--- Aim of the exercise ---
Copy every line below where the string "priority" is found.

--- Supplied records ---
=== Section Start ===
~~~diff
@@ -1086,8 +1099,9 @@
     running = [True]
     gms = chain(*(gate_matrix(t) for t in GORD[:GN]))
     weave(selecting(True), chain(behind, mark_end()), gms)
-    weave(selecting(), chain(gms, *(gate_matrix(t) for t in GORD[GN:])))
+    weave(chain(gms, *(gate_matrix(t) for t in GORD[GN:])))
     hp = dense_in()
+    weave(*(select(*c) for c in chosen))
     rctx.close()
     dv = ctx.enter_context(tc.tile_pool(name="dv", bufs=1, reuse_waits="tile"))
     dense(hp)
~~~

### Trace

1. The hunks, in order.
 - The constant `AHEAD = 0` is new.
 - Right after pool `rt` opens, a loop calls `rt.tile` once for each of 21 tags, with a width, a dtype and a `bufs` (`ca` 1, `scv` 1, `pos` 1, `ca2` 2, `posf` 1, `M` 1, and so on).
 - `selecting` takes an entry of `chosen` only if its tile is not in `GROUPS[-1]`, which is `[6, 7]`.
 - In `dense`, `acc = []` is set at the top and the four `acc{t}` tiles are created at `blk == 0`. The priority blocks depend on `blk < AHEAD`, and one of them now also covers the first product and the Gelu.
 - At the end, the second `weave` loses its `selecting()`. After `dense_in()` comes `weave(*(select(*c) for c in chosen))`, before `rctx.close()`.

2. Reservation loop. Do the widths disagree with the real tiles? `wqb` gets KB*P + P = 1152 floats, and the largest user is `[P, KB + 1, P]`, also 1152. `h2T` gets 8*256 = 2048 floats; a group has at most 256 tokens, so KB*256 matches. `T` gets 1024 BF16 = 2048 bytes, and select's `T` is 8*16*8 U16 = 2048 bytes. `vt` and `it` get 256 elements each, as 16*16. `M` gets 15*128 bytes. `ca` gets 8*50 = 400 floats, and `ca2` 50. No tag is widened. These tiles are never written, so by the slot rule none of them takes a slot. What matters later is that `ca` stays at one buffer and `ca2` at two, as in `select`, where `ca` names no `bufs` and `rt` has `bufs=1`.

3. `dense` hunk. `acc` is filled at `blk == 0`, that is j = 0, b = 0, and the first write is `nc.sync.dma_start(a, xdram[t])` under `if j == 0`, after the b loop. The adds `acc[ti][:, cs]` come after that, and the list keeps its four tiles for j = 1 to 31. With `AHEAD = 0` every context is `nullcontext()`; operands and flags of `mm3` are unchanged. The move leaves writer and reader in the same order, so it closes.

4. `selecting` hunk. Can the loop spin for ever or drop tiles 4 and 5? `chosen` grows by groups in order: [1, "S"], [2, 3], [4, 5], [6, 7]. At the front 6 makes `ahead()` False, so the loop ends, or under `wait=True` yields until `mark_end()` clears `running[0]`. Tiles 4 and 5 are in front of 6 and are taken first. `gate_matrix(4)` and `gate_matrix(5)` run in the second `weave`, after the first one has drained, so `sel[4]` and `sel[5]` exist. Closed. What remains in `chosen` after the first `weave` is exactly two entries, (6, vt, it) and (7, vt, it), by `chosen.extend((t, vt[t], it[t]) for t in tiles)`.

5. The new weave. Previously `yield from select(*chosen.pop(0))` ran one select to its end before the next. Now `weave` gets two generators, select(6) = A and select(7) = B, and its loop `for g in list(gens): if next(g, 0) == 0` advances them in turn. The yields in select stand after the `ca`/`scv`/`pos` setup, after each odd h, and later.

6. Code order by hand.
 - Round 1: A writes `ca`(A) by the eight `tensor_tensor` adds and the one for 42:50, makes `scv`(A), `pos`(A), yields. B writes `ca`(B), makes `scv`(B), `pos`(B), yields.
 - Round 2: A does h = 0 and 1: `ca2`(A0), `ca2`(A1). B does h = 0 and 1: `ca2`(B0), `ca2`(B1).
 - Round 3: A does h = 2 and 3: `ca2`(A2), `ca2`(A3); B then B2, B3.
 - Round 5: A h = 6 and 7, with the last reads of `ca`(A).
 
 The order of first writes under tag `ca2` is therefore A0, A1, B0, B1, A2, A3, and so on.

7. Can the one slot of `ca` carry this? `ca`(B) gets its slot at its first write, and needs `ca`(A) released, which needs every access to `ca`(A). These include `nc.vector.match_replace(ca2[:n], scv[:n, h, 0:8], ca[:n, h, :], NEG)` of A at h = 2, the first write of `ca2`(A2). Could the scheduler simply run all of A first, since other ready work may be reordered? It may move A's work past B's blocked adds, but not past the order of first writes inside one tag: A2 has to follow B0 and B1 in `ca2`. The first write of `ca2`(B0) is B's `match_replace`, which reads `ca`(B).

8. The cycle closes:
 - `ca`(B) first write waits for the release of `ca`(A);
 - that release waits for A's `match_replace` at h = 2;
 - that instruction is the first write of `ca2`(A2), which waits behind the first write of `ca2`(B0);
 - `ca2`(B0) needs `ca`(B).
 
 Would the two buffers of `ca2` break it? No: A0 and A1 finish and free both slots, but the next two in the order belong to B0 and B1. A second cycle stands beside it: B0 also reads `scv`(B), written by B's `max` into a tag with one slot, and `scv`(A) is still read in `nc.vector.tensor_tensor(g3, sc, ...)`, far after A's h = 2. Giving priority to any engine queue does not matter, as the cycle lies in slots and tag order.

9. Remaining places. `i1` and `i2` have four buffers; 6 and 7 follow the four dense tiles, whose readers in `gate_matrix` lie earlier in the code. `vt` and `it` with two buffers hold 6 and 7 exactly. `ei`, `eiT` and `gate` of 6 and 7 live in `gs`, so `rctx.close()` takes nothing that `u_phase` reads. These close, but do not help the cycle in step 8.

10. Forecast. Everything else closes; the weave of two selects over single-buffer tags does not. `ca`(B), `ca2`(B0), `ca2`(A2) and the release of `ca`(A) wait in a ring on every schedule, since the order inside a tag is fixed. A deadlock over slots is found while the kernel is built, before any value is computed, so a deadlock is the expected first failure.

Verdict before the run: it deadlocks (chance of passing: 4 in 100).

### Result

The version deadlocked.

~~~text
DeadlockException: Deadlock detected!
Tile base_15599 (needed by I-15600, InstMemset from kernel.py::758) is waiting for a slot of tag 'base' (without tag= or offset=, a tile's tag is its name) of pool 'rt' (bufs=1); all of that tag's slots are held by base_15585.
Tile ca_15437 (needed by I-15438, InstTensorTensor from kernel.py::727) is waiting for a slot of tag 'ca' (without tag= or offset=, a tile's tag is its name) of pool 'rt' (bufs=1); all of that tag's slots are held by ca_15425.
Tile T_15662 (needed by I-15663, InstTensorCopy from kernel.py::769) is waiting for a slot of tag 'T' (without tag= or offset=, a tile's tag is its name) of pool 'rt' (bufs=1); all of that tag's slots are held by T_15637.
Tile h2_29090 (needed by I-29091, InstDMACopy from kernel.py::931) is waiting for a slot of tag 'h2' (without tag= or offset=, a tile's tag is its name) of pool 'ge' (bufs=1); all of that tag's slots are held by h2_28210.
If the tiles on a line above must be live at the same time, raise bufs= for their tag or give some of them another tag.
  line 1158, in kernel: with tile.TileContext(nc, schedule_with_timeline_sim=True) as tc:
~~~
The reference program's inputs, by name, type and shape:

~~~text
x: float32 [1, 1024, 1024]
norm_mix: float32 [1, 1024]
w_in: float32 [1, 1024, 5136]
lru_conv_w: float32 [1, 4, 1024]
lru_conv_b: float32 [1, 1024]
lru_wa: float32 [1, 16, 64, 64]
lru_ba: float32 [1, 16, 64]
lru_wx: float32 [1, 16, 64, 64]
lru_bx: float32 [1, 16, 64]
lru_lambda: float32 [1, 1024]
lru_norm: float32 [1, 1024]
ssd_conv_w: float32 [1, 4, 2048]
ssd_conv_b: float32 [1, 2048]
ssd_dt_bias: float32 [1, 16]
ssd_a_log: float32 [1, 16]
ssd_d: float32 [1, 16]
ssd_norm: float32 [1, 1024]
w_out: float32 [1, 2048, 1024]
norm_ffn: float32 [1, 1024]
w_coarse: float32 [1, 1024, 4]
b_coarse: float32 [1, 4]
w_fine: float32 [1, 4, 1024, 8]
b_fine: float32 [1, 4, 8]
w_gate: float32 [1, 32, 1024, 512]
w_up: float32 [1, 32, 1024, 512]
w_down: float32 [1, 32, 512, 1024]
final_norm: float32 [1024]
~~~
=== Section End ===
--- Task output ---
 - In `dense`, `acc = []` is set at the top and the four `acc{t}` tiles are created at `blk == 0`. The priority blocks depend on `blk < AHEAD`, and one of them now also covers the first product and the Gelu.
 Would the two buffers of `ca2` break it? No: A0 and A1 finish and free both slots, but the next two in the order belong to B0 and B1. A second cycle stands beside it: B0 also reads `scv`(B), written by B's `max` into a tag with one slot, and `scv`(A) is still read in `nc.vector.tensor_tensor(g3, sc, ...)`, far after A's h = 2. Giving priority to any engine queue does not matter, as the cycle lies in slots and tag order.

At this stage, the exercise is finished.